### ACTIVITY
Copy each line below in which the word "queues" occurs.

[Records from a dataset]

* * *

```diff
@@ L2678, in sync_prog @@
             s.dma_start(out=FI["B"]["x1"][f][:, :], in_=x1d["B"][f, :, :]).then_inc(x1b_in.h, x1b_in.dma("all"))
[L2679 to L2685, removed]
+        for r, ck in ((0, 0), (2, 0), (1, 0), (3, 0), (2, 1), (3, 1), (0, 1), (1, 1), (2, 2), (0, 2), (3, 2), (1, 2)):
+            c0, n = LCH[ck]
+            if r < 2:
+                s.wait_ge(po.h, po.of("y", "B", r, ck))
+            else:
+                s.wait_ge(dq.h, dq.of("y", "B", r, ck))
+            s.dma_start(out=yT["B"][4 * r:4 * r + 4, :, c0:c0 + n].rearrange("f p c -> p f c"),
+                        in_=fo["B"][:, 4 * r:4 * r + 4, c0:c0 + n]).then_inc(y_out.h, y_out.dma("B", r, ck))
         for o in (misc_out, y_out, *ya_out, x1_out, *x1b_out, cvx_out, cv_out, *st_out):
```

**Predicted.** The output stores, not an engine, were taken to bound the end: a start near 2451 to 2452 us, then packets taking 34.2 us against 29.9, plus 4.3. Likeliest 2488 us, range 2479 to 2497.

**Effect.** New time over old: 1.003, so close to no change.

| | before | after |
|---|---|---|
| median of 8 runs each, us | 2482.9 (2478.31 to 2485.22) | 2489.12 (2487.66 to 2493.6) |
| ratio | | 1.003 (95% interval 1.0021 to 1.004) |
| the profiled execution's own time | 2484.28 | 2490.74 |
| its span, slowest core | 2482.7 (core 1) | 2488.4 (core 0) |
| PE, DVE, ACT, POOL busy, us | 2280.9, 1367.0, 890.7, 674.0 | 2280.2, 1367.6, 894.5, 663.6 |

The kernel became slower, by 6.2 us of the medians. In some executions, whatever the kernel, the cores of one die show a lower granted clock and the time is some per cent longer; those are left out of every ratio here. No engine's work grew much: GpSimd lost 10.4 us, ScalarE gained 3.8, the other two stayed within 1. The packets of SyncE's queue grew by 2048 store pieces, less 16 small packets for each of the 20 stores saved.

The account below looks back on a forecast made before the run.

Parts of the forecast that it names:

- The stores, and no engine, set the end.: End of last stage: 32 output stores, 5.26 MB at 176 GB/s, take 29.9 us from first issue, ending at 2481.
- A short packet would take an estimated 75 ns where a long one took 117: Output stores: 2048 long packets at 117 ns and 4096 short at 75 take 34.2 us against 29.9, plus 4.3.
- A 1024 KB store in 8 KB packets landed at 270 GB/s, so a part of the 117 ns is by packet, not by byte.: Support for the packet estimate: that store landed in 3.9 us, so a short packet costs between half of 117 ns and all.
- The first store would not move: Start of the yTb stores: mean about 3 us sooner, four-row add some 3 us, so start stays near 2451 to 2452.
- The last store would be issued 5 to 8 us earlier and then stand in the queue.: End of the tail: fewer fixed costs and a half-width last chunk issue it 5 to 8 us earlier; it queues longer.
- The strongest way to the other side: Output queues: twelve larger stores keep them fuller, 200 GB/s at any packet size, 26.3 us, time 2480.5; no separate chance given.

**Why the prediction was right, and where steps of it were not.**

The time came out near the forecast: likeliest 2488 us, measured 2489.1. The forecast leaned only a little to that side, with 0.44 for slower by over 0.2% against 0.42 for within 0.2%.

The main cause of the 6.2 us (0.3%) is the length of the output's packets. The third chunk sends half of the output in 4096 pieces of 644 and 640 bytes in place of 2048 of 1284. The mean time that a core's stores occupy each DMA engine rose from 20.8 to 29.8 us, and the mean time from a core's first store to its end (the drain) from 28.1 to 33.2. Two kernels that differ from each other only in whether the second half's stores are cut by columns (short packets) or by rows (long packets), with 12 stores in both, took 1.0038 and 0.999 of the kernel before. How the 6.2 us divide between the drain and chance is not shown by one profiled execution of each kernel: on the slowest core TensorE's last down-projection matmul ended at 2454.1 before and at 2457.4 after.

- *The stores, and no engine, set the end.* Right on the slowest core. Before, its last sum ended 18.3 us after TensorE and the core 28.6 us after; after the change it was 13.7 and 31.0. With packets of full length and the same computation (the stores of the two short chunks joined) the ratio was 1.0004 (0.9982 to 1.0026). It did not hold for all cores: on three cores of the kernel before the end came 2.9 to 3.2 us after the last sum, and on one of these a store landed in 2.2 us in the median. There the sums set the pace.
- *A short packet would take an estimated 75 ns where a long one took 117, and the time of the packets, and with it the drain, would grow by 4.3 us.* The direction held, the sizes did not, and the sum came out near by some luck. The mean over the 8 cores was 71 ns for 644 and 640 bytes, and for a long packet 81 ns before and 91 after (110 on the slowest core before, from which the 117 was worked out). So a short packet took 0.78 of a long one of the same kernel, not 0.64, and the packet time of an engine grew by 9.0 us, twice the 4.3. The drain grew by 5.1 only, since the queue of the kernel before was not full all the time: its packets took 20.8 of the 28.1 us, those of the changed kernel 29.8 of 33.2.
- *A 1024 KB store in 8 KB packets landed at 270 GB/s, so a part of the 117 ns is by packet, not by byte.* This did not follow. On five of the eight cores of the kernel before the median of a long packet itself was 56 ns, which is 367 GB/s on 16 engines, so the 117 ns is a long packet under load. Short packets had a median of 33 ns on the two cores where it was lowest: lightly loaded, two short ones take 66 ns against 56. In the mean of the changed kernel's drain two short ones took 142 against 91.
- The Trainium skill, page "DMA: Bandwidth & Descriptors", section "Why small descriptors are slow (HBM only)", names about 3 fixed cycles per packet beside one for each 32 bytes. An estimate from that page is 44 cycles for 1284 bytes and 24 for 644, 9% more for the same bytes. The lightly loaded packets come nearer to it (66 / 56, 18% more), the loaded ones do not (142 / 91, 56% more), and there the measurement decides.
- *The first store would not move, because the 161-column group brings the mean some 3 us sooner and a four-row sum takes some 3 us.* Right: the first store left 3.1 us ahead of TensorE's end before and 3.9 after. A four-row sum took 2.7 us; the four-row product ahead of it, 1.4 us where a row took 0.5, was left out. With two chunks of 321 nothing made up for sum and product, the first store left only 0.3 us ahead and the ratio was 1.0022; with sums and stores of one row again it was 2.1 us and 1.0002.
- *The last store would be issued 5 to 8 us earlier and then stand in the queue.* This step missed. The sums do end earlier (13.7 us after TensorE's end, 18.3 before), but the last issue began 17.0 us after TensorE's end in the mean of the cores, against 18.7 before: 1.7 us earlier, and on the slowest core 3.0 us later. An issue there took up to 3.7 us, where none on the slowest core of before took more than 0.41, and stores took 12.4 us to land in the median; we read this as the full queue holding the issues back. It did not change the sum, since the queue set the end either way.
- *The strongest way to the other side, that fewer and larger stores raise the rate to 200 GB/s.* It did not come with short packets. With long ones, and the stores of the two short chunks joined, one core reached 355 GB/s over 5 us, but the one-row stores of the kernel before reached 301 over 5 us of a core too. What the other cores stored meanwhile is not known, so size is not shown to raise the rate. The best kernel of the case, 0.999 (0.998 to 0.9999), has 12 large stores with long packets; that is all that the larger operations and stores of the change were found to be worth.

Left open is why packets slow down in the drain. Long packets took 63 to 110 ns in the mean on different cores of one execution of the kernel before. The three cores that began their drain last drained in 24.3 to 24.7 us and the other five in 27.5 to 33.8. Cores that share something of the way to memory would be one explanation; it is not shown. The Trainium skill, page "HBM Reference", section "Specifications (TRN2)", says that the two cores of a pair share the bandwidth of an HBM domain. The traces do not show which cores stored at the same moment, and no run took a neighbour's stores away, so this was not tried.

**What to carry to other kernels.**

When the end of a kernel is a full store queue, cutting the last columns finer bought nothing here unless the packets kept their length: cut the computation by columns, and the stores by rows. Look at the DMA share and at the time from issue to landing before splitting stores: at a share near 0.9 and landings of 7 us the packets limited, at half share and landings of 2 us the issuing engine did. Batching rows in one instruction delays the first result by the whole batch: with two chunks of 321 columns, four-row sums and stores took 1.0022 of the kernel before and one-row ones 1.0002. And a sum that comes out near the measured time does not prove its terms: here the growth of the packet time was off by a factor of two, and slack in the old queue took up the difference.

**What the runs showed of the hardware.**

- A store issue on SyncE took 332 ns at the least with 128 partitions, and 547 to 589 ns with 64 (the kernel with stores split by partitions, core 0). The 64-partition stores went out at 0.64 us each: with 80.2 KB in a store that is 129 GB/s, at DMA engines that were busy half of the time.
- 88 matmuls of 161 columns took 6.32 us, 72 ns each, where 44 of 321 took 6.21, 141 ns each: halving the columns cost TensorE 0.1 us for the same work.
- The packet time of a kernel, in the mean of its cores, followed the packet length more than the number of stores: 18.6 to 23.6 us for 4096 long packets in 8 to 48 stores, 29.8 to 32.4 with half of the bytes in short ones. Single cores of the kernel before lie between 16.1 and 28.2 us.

* * *

### RESULT OF THIS EXERCISE
- The last store would be issued 5 to 8 us earlier and then stand in the queue.: End of the tail: fewer fixed costs and a half-width last chunk issue it 5 to 8 us earlier; it queues longer.
- The strongest way to the other side: Output queues: twelve larger stores keep them fuller, 200 GB/s at any packet size, 26.3 us, time 2480.5; no separate chance given.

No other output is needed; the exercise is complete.